- Opening Delimiter -
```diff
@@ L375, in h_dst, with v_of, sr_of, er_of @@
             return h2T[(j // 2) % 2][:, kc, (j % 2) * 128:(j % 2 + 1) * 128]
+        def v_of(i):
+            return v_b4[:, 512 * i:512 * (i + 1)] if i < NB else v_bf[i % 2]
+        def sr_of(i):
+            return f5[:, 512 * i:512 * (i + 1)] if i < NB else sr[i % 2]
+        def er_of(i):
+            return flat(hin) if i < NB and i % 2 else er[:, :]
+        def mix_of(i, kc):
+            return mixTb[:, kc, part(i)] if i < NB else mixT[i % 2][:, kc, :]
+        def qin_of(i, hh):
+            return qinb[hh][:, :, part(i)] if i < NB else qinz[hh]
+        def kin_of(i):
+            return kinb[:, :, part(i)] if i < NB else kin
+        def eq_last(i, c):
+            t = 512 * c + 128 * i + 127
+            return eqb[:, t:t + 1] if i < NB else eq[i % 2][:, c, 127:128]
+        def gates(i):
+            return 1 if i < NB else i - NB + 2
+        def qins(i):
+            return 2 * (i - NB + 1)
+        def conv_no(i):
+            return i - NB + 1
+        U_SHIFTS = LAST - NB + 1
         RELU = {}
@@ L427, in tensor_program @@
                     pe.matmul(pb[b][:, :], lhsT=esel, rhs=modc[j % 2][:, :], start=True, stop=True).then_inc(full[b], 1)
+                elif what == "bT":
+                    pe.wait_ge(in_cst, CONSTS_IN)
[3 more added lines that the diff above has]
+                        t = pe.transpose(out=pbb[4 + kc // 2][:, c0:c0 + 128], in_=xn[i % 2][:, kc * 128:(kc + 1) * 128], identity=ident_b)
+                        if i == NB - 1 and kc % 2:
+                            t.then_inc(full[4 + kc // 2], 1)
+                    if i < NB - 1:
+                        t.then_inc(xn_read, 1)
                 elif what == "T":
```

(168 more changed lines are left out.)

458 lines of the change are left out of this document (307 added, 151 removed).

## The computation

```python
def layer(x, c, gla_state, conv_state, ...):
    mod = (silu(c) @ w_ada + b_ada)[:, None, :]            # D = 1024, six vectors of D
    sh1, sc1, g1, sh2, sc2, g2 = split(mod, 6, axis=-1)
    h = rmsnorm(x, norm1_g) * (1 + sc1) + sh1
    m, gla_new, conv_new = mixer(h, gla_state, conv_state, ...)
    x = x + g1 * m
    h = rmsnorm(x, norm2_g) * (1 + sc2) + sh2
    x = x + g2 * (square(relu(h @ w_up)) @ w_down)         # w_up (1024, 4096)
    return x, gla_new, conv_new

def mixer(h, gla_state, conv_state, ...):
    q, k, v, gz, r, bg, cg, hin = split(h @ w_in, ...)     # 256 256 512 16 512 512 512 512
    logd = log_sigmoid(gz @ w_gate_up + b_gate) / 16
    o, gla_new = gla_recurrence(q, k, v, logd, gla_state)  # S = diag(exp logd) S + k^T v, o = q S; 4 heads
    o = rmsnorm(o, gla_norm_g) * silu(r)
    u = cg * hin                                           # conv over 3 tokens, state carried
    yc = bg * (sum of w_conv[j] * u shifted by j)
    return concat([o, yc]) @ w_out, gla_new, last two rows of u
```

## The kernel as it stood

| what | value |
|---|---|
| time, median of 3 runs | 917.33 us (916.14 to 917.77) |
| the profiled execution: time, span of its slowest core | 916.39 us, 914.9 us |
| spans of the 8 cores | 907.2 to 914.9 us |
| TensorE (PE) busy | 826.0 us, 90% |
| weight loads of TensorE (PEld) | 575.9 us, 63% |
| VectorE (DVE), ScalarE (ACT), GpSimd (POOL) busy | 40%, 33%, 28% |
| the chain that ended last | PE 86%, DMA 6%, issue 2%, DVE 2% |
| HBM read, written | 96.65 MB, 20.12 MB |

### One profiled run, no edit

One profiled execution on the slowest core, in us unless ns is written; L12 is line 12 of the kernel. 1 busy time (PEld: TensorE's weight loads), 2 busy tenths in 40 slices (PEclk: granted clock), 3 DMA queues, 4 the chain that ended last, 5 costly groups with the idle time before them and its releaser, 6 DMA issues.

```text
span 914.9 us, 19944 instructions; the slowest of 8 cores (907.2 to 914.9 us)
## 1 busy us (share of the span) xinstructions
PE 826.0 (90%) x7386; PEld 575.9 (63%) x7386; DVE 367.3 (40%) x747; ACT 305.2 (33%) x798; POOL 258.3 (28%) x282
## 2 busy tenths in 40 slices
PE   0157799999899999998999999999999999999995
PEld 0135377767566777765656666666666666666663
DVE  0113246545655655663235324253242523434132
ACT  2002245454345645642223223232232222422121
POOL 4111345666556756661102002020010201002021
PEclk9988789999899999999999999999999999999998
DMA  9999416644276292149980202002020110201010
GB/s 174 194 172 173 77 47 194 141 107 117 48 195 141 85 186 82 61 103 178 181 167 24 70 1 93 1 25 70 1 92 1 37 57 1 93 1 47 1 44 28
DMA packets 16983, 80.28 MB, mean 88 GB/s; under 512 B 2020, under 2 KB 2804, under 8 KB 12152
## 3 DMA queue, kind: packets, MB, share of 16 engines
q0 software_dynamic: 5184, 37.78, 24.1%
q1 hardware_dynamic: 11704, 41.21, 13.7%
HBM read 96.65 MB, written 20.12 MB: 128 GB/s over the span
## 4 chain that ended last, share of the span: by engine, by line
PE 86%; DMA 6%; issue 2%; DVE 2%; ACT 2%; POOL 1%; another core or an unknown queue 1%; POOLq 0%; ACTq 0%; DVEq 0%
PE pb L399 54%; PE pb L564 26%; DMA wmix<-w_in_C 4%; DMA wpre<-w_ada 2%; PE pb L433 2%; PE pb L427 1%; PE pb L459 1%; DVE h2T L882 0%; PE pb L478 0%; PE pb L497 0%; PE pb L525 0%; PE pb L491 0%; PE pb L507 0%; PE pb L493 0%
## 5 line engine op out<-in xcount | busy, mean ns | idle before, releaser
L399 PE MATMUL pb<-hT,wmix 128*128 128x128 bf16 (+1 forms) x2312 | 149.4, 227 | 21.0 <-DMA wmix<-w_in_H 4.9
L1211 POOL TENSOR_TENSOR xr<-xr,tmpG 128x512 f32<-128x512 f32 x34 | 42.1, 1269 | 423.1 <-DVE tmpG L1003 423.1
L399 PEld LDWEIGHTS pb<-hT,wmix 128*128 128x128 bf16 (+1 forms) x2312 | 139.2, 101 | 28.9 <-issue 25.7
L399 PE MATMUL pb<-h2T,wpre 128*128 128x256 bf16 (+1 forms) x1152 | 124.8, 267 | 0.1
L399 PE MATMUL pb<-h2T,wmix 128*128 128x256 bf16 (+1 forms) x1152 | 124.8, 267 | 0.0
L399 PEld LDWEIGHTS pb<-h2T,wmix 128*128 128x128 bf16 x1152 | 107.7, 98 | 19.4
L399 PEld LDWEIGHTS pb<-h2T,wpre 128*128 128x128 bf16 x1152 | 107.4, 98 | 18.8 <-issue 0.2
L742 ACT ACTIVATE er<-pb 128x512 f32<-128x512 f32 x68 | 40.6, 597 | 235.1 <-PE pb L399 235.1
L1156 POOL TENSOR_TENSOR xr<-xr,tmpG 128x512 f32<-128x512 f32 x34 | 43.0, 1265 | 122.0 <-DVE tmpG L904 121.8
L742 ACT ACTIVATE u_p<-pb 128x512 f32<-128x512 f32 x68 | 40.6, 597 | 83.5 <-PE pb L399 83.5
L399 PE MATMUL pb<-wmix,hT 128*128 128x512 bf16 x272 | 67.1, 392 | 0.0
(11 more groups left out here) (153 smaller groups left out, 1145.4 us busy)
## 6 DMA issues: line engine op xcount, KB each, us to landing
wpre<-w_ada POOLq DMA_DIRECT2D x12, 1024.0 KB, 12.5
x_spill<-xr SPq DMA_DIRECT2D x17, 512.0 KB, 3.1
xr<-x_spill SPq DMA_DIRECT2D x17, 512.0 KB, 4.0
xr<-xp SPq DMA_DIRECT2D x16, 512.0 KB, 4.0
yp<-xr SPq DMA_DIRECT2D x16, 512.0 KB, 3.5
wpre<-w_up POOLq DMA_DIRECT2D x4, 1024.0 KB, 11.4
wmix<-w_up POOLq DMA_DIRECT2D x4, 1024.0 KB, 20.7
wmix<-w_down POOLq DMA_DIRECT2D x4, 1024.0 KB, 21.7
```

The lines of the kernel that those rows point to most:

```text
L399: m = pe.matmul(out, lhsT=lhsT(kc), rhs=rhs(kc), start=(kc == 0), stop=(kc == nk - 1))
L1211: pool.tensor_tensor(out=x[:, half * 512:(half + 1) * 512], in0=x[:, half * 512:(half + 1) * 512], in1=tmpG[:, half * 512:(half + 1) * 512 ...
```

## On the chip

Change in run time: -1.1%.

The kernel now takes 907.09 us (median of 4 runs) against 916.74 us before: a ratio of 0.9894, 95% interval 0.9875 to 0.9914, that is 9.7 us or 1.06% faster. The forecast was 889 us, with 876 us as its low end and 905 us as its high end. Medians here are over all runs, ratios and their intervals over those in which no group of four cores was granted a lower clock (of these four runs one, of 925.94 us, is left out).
- Closing Delimiter -
- Opening Delimiter -
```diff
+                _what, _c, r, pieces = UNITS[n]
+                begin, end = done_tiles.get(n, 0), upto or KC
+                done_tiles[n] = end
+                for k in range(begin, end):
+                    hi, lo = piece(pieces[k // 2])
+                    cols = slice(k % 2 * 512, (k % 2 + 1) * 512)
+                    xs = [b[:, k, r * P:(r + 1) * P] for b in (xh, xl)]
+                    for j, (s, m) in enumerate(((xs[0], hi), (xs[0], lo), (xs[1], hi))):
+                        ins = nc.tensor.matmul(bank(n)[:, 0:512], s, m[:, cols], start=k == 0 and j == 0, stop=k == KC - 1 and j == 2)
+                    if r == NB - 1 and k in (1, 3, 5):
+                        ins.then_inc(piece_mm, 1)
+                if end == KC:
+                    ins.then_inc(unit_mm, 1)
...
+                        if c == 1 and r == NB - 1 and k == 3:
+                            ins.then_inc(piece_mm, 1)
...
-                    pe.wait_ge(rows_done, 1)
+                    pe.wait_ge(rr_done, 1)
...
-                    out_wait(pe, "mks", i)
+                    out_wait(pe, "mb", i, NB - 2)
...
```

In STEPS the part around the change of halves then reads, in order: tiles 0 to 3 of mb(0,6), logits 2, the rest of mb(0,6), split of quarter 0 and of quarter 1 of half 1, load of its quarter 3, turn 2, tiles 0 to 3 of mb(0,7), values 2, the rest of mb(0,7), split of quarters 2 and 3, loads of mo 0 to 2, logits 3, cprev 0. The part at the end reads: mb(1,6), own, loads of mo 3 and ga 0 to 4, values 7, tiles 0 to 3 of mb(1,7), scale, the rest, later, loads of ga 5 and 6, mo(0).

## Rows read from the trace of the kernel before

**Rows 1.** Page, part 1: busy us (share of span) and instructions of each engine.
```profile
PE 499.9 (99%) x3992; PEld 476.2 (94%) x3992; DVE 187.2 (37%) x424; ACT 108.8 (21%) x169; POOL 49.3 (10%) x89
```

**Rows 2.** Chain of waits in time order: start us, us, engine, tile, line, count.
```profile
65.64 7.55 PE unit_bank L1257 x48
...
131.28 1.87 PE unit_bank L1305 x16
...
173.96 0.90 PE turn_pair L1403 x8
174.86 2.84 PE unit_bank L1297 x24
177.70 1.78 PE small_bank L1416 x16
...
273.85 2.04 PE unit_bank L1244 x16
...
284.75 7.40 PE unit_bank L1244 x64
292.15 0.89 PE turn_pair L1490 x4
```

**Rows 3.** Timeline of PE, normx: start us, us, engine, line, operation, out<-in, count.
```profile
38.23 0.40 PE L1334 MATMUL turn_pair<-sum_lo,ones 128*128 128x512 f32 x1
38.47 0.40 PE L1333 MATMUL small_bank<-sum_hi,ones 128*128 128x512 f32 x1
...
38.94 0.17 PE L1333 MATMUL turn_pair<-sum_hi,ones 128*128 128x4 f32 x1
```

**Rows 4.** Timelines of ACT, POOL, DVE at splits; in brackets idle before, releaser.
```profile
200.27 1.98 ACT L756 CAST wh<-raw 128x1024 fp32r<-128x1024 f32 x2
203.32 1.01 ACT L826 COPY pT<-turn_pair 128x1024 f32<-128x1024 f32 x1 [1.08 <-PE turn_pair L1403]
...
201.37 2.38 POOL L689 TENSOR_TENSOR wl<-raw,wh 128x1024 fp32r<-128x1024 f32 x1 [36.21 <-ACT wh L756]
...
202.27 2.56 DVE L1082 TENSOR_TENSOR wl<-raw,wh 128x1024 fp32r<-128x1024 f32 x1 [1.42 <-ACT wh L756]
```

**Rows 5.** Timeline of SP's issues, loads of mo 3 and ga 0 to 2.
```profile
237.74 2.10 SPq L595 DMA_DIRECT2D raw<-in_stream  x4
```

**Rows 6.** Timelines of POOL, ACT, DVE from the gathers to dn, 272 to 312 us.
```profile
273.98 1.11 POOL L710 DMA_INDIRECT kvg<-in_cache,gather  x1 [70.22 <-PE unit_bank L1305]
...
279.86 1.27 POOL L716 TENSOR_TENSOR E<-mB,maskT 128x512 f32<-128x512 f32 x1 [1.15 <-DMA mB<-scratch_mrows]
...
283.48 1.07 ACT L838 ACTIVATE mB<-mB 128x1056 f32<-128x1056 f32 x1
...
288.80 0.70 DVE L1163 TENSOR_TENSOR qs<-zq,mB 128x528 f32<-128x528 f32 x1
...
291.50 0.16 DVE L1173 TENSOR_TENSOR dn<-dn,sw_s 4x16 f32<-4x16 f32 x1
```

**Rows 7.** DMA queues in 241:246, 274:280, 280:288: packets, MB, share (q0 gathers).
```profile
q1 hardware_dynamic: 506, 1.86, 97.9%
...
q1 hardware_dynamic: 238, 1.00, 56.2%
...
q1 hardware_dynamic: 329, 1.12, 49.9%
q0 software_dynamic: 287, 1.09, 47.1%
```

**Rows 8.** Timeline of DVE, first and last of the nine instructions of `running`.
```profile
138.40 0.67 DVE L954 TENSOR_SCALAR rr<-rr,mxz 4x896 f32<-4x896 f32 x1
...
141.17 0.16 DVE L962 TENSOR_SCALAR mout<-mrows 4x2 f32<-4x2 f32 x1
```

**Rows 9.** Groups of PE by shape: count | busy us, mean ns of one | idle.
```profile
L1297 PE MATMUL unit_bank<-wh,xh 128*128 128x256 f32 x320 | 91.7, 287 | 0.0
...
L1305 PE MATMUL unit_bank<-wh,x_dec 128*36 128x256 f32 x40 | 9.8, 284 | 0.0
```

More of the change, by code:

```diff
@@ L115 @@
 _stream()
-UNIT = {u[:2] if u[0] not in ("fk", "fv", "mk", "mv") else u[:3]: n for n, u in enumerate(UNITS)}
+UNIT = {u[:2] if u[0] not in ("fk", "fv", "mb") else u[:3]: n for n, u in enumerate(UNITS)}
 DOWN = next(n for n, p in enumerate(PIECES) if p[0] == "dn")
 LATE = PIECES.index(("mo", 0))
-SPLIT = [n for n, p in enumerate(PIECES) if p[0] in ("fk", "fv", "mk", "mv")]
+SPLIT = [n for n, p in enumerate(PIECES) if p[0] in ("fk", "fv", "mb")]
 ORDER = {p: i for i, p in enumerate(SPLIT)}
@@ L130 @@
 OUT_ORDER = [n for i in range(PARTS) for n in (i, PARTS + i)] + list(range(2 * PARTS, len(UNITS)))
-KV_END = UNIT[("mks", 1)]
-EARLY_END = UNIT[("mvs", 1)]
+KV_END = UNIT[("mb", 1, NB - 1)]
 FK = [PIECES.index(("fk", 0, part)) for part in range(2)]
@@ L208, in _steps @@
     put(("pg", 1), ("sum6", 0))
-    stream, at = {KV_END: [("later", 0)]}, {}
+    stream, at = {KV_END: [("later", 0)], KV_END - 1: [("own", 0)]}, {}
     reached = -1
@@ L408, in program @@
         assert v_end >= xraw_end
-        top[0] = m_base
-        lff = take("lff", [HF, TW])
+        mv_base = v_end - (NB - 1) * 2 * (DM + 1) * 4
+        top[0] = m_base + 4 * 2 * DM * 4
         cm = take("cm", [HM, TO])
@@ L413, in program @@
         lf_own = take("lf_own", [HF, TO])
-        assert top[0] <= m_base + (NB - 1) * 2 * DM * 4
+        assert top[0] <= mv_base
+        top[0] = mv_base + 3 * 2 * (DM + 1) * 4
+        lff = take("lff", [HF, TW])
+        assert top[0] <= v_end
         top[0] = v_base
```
- Closing Delimiter -
EXERCISE GOAL: Nothing but the lines holding the word "LDWEIGHTS" should be returned from the listing above.

RESPONSE TO THE TASK:
L399 PEld LDWEIGHTS pb<-hT,wmix 128*128 128x128 bf16 (+1 forms) x2312 | 139.2, 101 | 28.9 <-issue 25.7
L399 PEld LDWEIGHTS pb<-h2T,wmix 128*128 128x128 bf16 x1152 | 107.7, 98 | 19.4
L399 PEld LDWEIGHTS pb<-h2T,wpre 128*128 128x128 bf16 x1152 | 107.4, 98 | 18.8 <-issue 0.2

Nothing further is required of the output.